• **WHAT THIS TASK INVOLVES**:
When the line containing "chunk 4g+c: correct." appears in the entries below, begin printing there and stop after the line containing "10. Pool: levels"; print each of those lines exactly and no other line.
◆ ◆ ◆ ◆ ◆ ◆ ◆
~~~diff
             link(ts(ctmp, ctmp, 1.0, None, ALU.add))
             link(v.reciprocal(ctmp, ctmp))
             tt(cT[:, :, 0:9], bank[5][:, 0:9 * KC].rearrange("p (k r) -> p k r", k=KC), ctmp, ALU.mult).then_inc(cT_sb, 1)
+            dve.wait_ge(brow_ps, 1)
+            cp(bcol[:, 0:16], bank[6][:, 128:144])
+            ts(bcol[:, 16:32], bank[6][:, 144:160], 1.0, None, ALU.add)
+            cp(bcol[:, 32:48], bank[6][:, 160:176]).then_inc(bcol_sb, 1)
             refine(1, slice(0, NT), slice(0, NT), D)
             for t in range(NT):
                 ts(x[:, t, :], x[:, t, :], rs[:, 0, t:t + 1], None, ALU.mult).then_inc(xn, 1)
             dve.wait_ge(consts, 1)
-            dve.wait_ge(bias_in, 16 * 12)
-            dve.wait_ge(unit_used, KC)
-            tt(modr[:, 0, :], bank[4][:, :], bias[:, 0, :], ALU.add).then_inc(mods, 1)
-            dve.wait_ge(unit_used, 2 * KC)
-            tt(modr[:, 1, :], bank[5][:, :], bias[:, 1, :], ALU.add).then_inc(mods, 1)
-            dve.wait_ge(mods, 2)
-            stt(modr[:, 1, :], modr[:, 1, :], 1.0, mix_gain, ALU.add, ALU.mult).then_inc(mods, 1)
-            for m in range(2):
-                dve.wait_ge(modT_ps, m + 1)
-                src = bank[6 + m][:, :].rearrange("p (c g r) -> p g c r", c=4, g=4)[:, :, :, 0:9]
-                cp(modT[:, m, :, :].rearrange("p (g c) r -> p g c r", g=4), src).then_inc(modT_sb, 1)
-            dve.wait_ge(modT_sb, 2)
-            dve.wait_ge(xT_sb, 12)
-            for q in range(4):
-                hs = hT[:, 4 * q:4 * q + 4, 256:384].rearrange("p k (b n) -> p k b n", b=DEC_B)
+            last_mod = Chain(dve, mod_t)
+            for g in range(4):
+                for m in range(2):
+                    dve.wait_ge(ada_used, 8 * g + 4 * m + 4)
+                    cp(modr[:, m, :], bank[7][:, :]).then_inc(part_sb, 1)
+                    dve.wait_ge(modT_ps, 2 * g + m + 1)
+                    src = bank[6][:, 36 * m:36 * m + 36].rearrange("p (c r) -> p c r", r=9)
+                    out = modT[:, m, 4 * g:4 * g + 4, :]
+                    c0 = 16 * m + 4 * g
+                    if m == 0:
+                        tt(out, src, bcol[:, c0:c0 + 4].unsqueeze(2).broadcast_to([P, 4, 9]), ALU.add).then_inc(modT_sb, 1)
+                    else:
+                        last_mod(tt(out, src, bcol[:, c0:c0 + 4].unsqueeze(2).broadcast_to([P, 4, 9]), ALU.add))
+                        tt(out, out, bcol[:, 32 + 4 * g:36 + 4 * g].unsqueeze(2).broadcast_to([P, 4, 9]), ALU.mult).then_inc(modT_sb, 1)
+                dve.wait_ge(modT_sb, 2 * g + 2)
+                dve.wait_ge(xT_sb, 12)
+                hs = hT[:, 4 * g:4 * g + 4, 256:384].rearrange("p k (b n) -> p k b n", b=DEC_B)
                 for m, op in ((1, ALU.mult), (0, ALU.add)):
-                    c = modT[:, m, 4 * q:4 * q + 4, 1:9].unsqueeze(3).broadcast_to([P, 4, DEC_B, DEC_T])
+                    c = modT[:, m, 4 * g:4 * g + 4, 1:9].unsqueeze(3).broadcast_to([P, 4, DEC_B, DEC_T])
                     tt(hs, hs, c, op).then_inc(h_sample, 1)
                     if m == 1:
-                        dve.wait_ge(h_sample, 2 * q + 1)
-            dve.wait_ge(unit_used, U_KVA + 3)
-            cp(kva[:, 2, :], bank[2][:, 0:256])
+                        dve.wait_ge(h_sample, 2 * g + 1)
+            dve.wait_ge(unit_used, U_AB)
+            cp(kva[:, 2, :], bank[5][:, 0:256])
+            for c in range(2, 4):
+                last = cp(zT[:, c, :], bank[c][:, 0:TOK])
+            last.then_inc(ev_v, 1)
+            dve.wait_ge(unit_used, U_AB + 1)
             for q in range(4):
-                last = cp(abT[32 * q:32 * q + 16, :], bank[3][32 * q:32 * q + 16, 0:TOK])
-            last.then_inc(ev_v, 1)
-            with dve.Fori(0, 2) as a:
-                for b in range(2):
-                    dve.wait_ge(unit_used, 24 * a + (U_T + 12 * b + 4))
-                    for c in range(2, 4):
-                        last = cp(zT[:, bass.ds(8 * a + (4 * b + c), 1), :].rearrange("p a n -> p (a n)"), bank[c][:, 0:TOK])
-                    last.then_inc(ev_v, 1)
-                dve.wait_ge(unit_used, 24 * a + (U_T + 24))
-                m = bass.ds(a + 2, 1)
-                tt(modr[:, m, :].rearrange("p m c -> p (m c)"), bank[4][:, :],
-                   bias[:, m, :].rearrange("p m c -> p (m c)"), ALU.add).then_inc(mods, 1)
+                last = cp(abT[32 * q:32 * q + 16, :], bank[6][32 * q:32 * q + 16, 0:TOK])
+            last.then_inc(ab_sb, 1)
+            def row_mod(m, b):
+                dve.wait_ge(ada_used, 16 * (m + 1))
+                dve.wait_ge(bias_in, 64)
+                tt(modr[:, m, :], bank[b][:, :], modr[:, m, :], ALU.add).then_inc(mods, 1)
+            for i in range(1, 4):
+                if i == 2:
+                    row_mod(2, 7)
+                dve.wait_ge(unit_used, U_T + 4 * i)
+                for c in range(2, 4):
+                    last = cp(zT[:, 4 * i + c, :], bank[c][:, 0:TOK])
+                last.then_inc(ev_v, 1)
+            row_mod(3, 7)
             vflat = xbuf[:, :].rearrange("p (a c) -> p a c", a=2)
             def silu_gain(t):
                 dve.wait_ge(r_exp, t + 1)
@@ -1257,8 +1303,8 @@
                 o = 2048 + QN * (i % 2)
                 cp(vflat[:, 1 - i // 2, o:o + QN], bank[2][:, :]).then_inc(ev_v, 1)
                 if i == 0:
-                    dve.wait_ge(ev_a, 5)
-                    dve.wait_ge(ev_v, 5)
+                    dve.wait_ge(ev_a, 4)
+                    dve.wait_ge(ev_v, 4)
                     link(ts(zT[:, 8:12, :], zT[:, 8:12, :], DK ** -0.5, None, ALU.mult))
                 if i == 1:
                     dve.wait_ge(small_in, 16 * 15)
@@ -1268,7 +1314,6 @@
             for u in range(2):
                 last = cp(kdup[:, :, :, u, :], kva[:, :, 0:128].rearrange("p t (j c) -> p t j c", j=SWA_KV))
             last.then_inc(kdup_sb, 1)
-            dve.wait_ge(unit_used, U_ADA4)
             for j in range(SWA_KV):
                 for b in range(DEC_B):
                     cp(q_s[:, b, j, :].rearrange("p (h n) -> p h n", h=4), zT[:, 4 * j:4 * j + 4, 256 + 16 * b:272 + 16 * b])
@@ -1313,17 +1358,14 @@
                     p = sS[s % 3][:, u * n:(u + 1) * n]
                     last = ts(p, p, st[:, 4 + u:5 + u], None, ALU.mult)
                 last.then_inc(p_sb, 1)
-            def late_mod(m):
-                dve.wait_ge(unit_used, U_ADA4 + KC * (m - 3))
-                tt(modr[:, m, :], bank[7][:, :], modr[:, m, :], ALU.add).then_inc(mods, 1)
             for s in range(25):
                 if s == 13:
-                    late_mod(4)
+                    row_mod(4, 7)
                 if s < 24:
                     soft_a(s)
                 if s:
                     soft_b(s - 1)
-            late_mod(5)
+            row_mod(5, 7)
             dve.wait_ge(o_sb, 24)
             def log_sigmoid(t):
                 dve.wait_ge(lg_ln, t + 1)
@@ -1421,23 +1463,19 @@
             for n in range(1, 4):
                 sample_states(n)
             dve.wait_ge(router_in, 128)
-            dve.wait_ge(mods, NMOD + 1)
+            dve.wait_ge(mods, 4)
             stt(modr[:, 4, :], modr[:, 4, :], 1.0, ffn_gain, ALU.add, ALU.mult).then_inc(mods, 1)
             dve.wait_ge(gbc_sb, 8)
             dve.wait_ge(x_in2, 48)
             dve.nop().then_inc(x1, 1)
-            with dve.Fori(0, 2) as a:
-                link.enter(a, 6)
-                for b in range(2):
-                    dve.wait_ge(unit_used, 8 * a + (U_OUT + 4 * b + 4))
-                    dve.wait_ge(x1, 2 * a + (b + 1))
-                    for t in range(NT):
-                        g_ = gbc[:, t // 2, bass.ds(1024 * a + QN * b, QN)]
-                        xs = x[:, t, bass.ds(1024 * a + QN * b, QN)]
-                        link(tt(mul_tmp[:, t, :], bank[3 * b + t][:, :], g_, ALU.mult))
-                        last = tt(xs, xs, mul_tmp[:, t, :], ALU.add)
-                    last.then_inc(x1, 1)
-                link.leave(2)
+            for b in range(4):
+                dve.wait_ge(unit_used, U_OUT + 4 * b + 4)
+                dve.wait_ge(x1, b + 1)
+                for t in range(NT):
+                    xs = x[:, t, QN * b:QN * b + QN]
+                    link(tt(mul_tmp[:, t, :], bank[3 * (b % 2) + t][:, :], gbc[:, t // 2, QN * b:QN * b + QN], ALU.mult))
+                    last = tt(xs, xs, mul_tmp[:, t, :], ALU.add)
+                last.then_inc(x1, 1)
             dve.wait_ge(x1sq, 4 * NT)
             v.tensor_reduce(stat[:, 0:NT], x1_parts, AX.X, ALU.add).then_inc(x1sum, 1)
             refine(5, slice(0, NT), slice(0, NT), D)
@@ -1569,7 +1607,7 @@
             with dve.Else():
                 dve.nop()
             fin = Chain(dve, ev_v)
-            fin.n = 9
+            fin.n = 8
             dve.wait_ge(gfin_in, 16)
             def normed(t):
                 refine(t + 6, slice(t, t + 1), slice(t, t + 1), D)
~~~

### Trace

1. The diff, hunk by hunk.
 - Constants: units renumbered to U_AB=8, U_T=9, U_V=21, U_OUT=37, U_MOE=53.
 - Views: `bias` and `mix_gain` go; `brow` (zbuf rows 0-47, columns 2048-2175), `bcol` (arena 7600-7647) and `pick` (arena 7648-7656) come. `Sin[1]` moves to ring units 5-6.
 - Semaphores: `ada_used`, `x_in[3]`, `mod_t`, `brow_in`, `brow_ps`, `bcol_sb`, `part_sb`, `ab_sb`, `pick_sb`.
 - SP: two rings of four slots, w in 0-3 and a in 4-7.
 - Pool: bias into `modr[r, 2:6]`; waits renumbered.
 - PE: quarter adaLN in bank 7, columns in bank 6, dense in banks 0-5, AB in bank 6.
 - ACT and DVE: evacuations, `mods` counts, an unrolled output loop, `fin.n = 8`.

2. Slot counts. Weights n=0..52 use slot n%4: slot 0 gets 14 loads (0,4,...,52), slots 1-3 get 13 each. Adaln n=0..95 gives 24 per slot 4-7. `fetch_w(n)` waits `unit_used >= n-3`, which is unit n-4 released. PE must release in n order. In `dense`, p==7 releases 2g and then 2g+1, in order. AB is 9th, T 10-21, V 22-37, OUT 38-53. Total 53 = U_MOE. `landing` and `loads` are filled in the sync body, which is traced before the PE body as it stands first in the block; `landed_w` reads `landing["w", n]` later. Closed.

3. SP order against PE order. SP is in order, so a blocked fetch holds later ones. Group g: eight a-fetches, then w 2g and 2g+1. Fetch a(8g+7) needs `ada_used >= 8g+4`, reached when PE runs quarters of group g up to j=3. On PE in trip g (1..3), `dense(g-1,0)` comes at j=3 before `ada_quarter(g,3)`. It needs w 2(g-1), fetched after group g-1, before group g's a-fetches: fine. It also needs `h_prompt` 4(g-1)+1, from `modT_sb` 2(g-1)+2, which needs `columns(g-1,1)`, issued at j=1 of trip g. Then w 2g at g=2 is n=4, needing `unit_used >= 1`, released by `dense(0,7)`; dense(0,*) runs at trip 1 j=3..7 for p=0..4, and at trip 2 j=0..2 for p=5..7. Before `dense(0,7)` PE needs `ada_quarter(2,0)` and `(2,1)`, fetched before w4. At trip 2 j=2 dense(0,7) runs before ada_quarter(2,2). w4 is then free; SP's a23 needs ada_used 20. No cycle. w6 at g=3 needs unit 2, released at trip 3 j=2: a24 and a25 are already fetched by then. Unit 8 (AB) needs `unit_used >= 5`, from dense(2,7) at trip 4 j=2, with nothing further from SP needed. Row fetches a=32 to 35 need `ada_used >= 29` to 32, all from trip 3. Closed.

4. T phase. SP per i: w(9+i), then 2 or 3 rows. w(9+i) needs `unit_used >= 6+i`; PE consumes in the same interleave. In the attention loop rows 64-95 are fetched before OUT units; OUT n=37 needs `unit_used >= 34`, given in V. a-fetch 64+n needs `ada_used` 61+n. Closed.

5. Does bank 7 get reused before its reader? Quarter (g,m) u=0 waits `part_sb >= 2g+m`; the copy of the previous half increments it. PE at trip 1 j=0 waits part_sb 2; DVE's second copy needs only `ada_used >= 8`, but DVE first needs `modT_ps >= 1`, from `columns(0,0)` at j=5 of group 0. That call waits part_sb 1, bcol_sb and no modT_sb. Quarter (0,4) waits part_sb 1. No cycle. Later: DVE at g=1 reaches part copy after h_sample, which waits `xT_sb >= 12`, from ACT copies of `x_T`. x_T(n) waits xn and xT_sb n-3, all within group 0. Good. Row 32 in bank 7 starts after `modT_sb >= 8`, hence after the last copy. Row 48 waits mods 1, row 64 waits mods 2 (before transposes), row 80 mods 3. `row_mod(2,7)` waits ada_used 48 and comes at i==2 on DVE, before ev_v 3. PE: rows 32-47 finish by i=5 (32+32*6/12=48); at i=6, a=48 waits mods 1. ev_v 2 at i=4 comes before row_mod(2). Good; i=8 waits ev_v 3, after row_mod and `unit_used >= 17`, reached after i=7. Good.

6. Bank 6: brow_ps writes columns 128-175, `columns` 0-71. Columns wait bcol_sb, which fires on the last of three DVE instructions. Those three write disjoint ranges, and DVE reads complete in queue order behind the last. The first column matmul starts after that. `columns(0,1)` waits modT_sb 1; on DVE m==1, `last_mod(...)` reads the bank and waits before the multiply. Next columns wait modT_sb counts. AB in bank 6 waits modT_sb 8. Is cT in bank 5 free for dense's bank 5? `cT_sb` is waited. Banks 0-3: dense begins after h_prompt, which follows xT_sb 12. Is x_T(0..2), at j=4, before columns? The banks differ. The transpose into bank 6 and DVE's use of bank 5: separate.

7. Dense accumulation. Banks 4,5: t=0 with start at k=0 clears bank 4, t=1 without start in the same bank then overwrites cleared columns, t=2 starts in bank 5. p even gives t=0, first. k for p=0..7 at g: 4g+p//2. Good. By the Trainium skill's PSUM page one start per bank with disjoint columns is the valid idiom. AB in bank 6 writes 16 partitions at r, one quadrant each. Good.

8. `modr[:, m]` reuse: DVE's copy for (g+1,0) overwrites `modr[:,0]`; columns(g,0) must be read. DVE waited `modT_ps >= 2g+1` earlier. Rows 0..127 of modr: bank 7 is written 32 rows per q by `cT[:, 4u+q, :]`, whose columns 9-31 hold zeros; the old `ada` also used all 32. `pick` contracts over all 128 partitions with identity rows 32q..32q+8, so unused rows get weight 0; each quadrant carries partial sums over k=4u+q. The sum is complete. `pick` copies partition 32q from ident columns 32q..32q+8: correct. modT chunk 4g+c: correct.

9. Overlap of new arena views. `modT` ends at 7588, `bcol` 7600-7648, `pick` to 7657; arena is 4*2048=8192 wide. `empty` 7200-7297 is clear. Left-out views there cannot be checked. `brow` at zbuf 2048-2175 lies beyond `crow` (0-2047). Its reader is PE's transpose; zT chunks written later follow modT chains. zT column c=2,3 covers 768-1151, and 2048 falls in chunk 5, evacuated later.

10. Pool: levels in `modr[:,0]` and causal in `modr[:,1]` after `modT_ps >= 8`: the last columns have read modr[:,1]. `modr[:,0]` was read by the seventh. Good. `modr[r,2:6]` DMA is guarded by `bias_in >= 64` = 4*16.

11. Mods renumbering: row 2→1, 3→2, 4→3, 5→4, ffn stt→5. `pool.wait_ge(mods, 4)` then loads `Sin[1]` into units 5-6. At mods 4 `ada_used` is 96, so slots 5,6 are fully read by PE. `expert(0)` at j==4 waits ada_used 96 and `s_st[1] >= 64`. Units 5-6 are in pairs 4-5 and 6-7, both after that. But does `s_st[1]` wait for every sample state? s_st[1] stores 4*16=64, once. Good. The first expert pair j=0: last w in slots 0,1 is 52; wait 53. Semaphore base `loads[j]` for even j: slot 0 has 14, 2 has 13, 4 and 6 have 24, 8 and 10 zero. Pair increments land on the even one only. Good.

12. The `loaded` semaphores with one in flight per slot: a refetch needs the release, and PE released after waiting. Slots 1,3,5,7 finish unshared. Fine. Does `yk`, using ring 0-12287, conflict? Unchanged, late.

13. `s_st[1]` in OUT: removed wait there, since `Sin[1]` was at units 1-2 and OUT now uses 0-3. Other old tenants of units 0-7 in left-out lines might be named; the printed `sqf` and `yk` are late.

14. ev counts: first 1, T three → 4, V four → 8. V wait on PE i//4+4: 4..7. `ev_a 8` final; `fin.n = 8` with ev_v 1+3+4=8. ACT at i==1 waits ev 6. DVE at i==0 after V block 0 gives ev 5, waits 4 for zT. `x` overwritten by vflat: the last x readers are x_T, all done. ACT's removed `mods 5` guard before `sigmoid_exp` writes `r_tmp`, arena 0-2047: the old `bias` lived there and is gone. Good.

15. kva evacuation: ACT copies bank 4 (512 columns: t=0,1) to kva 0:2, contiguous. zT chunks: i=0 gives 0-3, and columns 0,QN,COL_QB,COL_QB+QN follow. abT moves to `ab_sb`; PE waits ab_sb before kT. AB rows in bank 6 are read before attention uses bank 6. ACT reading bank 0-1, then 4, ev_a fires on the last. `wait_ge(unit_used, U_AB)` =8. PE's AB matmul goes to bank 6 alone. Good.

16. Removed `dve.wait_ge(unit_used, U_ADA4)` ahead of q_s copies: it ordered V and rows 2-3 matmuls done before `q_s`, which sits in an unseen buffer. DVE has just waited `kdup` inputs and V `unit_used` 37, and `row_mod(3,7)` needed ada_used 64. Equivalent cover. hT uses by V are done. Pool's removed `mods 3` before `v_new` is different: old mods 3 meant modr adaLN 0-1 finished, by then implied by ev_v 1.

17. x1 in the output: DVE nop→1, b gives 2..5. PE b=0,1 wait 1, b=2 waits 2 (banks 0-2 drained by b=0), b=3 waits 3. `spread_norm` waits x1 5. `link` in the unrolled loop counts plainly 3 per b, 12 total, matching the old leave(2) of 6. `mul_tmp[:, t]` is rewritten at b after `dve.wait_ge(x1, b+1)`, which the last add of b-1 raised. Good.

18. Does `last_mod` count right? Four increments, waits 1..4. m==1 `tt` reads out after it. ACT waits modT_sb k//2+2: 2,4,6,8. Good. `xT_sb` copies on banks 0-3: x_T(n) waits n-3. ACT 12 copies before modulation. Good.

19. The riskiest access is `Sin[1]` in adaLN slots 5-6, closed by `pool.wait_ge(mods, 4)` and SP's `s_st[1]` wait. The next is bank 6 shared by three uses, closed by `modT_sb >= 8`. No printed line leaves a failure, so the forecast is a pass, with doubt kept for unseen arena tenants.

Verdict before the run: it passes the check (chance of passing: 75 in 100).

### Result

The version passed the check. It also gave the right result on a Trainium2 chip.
◆ ◆ ◆ ◆ ◆ ◆ ◆
• **PROBLEM SOLUTION**:
8. `modr[:, m]` reuse: DVE's copy for (g+1,0) overwrites `modr[:,0]`; columns(g,0) must be read. DVE waited `modT_ps >= 2g+1` earlier. Rows 0..127 of modr: bank 7 is written 32 rows per q by `cT[:, 4u+q, :]`, whose columns 9-31 hold zeros; the old `ada` also used all 32. `pick` contracts over all 128 partitions with identity rows 32q..32q+8, so unused rows get weight 0; each quadrant carries partial sums over k=4u+q. The sum is complete. `pick` copies partition 32q from ident columns 32q..32q+8: correct. modT chunk 4g+c: correct.

9. Overlap of new arena views. `modT` ends at 7588, `bcol` 7600-7648, `pick` to 7657; arena is 4*2048=8192 wide. `empty` 7200-7297 is clear. Left-out views there cannot be checked. `brow` at zbuf 2048-2175 lies beyond `crow` (0-2047). Its reader is PE's transpose; zT chunks written later follow modT chains. zT column c=2,3 covers 768-1151, and 2048 falls in chunk 5, evacuated later.

10. Pool: levels in `modr[:,0]` and causal in `modr[:,1]` after `modT_ps >= 8`: the last columns have read modr[:,1]. `modr[:,0]` was read by the seventh. Good. `modr[r,2:6]` DMA is guarded by `bias_in >= 64` = 4*16.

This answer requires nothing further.